■ **Required work**
Go line by line through the data and copy those with the word "base".

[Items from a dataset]
━━━━━━━━━━

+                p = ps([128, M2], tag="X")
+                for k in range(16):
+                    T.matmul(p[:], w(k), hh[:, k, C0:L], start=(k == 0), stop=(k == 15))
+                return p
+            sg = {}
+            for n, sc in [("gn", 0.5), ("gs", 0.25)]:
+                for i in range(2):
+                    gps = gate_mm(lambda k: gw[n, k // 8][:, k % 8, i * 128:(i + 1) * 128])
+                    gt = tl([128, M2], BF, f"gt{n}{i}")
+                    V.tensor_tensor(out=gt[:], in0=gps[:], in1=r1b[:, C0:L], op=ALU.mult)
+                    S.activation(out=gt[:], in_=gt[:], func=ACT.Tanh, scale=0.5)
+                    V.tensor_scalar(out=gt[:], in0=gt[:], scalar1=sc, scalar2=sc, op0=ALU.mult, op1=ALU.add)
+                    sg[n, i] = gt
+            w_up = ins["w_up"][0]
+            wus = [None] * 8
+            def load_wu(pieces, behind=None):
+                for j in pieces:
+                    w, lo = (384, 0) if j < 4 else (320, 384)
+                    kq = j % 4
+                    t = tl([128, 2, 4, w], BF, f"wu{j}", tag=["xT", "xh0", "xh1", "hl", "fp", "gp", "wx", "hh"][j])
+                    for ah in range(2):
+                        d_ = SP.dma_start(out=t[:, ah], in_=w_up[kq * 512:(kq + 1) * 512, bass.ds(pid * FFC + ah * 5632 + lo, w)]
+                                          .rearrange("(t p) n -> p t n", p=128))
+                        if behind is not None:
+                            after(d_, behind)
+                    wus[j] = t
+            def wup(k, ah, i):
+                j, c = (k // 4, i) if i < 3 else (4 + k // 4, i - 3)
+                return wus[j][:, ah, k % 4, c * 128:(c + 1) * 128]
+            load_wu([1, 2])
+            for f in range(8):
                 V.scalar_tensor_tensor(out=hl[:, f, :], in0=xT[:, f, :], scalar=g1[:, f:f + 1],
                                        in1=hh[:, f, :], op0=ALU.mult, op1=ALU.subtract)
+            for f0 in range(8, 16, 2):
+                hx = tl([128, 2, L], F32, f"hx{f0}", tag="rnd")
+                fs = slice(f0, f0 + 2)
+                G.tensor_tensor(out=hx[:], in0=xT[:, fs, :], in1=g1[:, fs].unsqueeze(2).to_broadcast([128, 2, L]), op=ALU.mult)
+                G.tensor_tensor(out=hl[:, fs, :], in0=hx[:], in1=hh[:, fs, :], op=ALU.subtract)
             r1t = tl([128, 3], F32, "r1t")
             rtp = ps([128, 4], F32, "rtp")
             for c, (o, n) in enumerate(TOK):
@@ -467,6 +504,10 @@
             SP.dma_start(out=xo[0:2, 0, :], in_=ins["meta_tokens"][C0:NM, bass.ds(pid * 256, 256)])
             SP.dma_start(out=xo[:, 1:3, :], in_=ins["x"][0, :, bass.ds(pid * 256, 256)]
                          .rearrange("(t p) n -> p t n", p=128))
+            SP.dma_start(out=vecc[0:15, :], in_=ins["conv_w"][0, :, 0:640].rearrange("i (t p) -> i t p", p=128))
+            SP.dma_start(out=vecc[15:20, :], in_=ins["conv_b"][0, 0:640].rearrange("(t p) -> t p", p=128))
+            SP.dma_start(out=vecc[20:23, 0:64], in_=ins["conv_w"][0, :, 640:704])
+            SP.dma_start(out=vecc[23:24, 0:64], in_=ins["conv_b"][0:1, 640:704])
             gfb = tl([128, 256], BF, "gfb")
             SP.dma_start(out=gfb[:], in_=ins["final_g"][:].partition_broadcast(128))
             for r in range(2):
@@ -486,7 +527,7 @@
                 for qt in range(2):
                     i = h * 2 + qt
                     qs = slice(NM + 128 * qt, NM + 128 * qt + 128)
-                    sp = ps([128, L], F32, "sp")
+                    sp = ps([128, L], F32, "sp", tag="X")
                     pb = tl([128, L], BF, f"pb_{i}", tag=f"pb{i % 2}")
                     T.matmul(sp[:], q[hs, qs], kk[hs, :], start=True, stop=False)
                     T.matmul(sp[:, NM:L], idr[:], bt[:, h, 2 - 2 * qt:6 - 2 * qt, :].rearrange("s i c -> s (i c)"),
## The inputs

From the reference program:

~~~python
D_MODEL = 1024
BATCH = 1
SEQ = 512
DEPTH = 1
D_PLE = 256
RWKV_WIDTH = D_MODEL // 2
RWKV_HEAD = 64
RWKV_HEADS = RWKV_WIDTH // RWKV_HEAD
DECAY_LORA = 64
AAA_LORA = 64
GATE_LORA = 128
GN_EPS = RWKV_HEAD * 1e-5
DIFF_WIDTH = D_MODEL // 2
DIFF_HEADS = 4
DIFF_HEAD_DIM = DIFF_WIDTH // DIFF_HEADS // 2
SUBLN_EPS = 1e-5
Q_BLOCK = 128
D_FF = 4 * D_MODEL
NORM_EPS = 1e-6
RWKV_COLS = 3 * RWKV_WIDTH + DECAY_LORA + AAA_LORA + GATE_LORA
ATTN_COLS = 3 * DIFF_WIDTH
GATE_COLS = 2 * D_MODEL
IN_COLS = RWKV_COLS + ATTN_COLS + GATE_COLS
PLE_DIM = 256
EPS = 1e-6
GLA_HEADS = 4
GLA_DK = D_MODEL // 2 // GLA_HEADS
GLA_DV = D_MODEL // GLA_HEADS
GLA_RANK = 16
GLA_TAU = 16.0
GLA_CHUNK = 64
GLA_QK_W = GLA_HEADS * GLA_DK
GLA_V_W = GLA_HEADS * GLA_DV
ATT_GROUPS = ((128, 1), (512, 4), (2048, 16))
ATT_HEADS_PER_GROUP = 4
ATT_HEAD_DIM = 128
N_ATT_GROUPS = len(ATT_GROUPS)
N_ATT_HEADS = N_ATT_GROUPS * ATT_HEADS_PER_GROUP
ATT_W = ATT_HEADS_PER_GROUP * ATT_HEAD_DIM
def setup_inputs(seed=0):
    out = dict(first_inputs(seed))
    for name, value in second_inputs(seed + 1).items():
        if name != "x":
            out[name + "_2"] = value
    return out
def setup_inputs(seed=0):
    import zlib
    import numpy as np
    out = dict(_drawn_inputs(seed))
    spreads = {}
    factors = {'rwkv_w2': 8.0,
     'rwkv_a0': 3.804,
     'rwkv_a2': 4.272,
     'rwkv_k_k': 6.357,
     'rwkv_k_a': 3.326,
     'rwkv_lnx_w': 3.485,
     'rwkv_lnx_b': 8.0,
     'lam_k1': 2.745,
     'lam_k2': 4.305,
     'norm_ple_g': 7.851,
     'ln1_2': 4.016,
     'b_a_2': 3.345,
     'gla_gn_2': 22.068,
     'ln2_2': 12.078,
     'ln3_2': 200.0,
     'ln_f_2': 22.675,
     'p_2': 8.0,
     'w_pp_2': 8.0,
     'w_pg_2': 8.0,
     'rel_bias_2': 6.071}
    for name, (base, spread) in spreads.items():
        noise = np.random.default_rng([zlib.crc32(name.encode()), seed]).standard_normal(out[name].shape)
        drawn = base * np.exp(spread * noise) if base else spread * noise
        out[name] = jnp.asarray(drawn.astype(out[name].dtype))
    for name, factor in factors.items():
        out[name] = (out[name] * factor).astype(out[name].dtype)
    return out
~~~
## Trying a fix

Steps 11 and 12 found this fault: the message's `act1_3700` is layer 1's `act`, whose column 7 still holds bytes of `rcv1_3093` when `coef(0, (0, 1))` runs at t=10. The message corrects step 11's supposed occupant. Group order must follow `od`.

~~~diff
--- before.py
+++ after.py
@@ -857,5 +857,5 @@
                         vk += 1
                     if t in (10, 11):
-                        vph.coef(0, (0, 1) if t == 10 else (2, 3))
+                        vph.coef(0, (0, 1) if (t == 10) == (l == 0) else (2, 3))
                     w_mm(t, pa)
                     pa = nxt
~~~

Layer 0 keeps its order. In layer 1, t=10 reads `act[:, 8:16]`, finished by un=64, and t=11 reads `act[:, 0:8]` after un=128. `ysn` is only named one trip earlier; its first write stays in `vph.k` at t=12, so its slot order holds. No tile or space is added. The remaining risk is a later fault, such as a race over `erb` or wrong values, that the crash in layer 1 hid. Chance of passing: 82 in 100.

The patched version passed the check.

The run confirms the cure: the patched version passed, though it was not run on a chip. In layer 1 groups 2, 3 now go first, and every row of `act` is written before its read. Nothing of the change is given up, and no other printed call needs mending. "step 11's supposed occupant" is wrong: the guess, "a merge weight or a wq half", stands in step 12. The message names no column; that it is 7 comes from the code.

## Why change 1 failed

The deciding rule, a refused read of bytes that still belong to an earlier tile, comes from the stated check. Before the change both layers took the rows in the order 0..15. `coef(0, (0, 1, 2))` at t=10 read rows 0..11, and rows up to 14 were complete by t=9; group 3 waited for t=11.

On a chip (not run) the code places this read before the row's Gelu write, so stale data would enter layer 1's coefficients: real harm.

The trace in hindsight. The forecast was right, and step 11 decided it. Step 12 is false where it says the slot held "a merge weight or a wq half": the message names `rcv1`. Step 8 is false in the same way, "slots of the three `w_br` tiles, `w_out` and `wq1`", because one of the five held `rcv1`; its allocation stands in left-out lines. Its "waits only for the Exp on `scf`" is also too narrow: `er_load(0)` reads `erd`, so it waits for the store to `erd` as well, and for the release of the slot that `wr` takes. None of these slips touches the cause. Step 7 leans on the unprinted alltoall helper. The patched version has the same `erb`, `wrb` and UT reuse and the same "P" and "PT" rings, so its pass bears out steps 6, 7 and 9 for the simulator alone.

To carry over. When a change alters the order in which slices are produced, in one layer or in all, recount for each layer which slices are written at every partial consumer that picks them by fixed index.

━━━━━━━━━━

■ **Written response**
    for name, (base, spread) in spreads.items():
        drawn = base * np.exp(spread * noise) if base else spread * noise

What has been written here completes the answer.